**Exercise**
Look through the data below and extract, unchanged, the lines from the one that contains "WRITE(act) without proper" to the one that contains "Current Instruction I-7163", both included.

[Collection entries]
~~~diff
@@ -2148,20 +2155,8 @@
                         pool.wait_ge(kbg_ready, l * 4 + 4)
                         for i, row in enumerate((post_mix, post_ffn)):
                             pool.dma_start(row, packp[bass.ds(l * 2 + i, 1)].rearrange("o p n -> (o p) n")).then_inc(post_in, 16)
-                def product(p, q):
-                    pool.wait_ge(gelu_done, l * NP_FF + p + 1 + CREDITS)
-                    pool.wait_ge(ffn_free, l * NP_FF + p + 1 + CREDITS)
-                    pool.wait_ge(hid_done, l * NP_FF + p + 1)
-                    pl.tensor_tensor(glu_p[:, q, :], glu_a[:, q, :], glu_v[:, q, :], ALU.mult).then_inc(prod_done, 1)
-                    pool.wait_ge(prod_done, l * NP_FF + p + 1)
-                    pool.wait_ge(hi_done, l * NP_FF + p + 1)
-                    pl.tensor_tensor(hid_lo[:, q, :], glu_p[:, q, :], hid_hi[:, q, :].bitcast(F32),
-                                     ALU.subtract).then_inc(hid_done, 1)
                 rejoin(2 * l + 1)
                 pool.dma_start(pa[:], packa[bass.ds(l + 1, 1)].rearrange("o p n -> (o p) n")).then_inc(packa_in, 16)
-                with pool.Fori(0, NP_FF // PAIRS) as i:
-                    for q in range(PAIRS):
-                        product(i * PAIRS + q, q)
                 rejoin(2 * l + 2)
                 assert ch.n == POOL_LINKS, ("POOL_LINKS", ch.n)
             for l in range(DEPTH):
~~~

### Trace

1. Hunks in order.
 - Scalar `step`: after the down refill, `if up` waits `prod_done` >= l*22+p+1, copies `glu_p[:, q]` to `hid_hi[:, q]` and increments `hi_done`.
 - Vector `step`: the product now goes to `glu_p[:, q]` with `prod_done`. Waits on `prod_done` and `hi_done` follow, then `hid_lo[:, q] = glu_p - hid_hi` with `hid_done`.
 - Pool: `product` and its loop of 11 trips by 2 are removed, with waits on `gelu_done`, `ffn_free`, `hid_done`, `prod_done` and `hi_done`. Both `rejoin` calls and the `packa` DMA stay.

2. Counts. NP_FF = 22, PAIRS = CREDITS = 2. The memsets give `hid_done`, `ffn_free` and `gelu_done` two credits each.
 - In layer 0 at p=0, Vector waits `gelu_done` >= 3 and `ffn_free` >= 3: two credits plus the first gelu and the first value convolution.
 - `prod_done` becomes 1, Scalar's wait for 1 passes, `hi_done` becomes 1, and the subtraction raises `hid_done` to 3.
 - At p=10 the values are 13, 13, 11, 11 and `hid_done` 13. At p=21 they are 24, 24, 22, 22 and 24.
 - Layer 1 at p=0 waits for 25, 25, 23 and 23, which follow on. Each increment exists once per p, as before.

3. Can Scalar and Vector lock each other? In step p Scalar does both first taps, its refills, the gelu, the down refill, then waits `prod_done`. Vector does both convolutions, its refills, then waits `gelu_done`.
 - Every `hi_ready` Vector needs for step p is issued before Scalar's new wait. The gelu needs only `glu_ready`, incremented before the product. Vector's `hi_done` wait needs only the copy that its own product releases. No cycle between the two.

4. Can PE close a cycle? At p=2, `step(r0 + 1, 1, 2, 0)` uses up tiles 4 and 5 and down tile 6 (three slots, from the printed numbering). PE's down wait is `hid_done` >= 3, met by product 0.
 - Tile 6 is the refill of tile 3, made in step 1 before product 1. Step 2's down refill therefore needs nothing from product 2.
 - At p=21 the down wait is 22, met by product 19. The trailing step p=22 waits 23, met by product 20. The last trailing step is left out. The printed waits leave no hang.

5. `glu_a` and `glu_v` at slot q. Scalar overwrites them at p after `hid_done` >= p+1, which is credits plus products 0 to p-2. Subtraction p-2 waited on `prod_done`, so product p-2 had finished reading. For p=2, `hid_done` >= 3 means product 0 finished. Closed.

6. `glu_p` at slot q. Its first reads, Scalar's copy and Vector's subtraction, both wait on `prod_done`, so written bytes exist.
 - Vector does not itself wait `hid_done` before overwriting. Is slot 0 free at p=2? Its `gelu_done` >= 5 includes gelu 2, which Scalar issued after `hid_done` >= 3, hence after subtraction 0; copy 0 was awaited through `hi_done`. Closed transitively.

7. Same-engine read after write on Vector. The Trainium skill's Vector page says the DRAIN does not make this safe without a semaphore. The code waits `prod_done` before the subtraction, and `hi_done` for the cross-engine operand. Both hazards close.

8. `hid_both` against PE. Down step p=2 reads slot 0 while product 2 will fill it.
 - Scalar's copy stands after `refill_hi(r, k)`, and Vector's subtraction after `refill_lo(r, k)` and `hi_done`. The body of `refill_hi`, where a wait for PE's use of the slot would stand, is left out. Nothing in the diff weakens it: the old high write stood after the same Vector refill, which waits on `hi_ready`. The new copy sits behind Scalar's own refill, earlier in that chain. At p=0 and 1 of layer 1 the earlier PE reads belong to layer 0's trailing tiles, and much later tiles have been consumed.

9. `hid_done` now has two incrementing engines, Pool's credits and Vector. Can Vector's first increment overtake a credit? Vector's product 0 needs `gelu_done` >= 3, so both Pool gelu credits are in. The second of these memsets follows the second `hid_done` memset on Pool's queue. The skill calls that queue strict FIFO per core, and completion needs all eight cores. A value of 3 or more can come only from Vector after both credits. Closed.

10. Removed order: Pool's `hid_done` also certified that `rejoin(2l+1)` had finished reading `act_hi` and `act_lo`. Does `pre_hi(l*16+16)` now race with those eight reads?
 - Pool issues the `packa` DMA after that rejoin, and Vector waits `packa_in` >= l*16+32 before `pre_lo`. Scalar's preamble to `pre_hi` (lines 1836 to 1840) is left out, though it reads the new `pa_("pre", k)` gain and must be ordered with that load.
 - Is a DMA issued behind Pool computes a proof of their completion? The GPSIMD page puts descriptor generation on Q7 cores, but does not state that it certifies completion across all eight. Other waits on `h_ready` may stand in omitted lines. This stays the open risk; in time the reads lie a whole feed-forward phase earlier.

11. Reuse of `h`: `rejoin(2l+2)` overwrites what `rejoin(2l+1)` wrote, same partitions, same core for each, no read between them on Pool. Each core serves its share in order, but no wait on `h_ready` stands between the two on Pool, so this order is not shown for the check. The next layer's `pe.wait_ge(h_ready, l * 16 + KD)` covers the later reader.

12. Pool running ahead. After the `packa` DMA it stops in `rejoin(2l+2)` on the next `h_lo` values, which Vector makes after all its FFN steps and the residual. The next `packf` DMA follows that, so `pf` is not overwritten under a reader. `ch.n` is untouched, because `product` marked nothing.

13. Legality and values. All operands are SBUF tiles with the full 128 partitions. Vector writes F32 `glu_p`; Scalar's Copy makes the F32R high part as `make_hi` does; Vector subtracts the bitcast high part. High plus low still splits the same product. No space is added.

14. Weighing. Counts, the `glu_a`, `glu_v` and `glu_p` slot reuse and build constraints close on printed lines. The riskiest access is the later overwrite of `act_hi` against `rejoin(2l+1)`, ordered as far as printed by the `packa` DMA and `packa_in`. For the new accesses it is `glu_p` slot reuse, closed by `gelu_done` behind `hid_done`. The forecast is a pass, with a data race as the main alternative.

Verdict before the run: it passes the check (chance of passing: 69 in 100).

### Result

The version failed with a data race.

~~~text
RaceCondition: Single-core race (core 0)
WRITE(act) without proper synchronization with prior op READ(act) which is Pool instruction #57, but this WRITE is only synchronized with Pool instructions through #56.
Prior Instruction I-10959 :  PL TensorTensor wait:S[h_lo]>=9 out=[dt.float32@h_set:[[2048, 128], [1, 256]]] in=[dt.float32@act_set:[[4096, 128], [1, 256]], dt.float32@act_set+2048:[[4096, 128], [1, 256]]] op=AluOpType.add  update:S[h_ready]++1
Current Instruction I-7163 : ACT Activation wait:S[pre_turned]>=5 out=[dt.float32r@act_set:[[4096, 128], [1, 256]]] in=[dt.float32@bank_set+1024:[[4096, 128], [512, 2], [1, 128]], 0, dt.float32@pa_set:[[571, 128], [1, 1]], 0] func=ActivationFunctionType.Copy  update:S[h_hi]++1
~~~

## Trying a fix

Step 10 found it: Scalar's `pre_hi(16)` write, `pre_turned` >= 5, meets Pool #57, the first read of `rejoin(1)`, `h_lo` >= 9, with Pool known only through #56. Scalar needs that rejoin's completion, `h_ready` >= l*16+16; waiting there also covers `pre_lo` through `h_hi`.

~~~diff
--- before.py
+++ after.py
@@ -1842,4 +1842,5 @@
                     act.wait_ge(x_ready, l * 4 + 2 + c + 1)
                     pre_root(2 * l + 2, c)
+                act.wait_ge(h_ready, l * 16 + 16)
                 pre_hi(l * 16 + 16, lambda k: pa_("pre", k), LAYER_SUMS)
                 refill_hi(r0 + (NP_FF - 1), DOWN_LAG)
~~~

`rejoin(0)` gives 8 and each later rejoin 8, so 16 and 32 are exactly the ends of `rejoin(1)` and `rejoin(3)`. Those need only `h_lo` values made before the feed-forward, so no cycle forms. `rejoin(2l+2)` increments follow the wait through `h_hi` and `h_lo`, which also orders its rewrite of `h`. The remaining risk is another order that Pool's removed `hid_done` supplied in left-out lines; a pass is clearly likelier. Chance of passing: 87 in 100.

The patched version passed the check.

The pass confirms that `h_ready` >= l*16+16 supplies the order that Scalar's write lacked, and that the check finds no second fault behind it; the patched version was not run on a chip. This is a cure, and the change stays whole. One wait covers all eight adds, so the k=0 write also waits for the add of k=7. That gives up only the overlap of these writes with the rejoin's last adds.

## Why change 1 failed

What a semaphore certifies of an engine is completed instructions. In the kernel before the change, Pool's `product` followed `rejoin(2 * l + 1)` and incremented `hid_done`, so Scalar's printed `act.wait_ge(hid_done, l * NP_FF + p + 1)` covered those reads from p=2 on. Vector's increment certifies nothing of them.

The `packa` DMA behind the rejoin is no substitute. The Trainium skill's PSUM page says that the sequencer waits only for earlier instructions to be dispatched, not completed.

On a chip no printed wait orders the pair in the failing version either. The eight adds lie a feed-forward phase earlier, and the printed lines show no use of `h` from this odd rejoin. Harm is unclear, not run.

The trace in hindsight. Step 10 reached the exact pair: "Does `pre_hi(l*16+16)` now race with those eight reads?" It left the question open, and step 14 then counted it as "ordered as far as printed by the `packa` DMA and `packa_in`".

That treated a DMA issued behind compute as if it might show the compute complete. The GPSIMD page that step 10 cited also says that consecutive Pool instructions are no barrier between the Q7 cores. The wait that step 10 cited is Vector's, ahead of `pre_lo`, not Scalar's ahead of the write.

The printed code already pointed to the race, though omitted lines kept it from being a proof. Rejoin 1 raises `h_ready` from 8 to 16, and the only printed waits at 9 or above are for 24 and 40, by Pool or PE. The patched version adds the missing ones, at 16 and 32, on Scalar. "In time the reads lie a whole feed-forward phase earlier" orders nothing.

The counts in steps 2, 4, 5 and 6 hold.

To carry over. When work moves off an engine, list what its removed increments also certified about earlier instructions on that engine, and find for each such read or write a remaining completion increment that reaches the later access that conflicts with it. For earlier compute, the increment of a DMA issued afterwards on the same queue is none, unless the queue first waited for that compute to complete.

**Answer for this exercise**
WRITE(act) without proper synchronization with prior op READ(act) which is Pool instruction #57, but this WRITE is only synchronized with Pool instructions through #56.
Prior Instruction I-10959 :  PL TensorTensor wait:S[h_lo]>=9 out=[dt.float32@h_set:[[2048, 128], [1, 256]]] in=[dt.float32@act_set:[[4096, 128], [1, 256]], dt.float32@act_set+2048:[[4096, 128], [1, 256]]] op=AluOpType.add  update:S[h_ready]++1
Current Instruction I-7163 : ACT Activation wait:S[pre_turned]>=5 out=[dt.float32r@act_set:[[4096, 128], [1, 256]]] in=[dt.float32@bank_set+1024:[[4096, 128], [512, 2], [1, 128]], 0, dt.float32@pa_set:[[571, 128], [1, 1]], 0] func=ActivationFunctionType.Copy  update:S[h_hi]++1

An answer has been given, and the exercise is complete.